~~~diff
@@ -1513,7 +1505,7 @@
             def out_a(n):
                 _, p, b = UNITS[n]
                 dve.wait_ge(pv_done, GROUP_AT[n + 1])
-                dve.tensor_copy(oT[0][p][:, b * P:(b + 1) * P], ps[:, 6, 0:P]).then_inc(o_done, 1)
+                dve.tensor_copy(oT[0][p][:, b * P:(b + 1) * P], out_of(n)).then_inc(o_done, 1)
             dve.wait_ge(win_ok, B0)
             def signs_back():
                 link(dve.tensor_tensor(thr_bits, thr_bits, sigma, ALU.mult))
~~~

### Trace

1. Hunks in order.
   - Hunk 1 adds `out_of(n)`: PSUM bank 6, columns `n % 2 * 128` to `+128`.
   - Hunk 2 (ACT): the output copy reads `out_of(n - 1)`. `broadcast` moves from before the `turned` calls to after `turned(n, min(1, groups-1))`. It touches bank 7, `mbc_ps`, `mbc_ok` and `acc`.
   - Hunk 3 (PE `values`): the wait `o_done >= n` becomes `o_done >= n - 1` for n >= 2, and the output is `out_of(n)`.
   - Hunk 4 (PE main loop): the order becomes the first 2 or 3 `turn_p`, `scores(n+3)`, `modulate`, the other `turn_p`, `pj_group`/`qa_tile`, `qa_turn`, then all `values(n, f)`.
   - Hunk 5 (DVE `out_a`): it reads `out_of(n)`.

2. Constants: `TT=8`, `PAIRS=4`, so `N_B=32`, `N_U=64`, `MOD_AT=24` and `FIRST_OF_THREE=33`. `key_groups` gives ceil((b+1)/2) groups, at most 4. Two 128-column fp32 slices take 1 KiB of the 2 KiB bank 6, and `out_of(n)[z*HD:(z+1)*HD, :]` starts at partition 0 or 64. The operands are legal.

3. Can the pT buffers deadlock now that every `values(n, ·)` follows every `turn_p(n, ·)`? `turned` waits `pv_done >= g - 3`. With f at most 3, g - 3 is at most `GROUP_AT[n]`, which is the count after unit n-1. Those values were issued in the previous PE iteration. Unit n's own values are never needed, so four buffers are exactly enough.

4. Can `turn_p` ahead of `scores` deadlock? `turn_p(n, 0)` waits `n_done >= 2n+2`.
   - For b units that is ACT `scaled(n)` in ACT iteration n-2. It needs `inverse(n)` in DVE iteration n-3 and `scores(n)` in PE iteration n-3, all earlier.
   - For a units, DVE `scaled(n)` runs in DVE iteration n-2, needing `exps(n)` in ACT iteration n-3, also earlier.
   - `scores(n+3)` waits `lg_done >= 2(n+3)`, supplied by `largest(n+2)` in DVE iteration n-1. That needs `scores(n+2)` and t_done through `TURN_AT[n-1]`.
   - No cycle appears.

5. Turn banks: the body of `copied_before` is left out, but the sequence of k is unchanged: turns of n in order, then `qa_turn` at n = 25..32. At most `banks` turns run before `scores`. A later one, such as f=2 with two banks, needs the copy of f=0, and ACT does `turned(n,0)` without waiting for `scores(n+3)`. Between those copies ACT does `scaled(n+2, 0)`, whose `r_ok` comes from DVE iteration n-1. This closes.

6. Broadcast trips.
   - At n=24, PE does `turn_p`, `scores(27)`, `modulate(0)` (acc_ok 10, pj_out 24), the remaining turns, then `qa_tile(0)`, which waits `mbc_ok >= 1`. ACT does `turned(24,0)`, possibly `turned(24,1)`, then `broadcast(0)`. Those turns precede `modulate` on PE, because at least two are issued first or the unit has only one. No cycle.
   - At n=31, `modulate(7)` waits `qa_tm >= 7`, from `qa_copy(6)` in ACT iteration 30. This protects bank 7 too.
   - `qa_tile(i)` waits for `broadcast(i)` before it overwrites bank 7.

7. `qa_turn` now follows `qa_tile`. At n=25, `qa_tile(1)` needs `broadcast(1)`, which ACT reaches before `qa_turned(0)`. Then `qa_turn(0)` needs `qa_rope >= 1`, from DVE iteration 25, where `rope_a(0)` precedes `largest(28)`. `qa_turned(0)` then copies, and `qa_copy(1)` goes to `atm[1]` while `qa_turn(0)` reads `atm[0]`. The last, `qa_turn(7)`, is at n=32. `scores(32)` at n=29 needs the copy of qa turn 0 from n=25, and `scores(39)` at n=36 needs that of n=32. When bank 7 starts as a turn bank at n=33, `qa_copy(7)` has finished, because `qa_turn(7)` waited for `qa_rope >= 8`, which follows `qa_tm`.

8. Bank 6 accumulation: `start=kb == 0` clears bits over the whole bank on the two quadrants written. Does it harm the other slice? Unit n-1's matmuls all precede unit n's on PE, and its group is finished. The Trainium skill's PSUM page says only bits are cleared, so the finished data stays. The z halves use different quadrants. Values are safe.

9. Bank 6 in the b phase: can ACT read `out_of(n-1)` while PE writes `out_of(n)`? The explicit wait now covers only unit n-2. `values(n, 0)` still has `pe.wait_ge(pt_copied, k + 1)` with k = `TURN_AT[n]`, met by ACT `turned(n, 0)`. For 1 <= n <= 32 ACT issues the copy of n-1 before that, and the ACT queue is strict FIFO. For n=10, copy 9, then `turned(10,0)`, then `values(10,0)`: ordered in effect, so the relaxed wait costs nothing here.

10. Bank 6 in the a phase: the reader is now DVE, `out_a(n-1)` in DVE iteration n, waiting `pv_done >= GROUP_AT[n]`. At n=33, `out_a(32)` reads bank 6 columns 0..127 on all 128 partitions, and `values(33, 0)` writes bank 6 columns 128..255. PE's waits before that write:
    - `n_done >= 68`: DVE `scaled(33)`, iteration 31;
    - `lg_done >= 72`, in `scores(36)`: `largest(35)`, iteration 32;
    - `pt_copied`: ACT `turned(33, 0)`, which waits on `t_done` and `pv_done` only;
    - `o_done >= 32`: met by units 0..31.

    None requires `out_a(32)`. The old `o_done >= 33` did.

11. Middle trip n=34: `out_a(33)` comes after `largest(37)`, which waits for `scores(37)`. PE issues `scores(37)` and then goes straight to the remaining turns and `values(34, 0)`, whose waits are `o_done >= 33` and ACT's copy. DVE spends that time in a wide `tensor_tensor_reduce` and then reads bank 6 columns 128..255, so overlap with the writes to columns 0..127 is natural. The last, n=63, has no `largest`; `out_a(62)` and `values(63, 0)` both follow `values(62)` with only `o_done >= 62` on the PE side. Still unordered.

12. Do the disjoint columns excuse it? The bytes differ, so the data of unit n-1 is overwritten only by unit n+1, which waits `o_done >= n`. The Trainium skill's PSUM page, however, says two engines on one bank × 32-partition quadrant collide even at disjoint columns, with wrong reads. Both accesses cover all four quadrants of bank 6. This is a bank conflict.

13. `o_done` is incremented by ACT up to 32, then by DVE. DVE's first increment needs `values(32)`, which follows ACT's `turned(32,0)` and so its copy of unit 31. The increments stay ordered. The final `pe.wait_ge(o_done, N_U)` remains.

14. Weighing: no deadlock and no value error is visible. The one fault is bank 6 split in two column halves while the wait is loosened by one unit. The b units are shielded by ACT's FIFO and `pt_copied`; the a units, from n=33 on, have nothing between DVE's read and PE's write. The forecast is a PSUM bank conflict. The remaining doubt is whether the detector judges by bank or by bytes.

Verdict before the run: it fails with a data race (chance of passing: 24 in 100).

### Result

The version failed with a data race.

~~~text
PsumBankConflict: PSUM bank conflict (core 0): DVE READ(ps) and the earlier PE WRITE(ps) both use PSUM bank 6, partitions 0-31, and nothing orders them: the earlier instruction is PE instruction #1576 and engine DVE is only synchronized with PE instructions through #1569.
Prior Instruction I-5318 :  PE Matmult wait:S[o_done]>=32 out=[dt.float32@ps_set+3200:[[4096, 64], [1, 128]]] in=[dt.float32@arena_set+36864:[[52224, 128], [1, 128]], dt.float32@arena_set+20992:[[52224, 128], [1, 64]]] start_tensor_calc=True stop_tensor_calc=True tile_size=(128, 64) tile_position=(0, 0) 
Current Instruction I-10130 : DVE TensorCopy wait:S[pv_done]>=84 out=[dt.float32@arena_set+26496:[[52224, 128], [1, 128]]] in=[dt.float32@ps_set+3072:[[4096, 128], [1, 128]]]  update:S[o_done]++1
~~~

——

▶ **PROBLEM**
In the listing above, find the line with "10. Bank 6 in" and the line with "12. Do the disjoint", then reproduce both and every line between them exactly.

▶ **ANSWER BOX**
10. Bank 6 in the a phase: the reader is now DVE, `out_a(n-1)` in DVE iteration n, waiting `pv_done >= GROUP_AT[n]`. At n=33, `out_a(32)` reads bank 6 columns 0..127 on all 128 partitions, and `values(33, 0)` writes bank 6 columns 128..255. PE's waits before that write:
    - `n_done >= 68`: DVE `scaled(33)`, iteration 31;
    - `lg_done >= 72`, in `scores(36)`: `largest(35)`, iteration 32;
    - `pt_copied`: ACT `turned(33, 0)`, which waits on `t_done` and `pv_done` only;
    - `o_done >= 32`: met by units 0..31.

    None requires `out_a(32)`. The old `o_done >= 33` did.

11. Middle trip n=34: `out_a(33)` comes after `largest(37)`, which waits for `scores(37)`. PE issues `scores(37)` and then goes straight to the remaining turns and `values(34, 0)`, whose waits are `o_done >= 33` and ACT's copy. DVE spends that time in a wide `tensor_tensor_reduce` and then reads bank 6 columns 128..255, so overlap with the writes to columns 0..127 is natural. The last, n=63, has no `largest`; `out_a(62)` and `values(63, 0)` both follow `values(62)` with only `o_done >= 62` on the PE side. Still unordered.

12. Do the disjoint columns excuse it? The bytes differ, so the data of unit n-1 is overwritten only by unit n+1, which waits `o_done >= n`. The Trainium skill's PSUM page, however, says two engines on one bank × 32-partition quadrant collide even at disjoint columns, with wrong reads. Both accesses cover all four quadrants of bank 6. This is a bank conflict.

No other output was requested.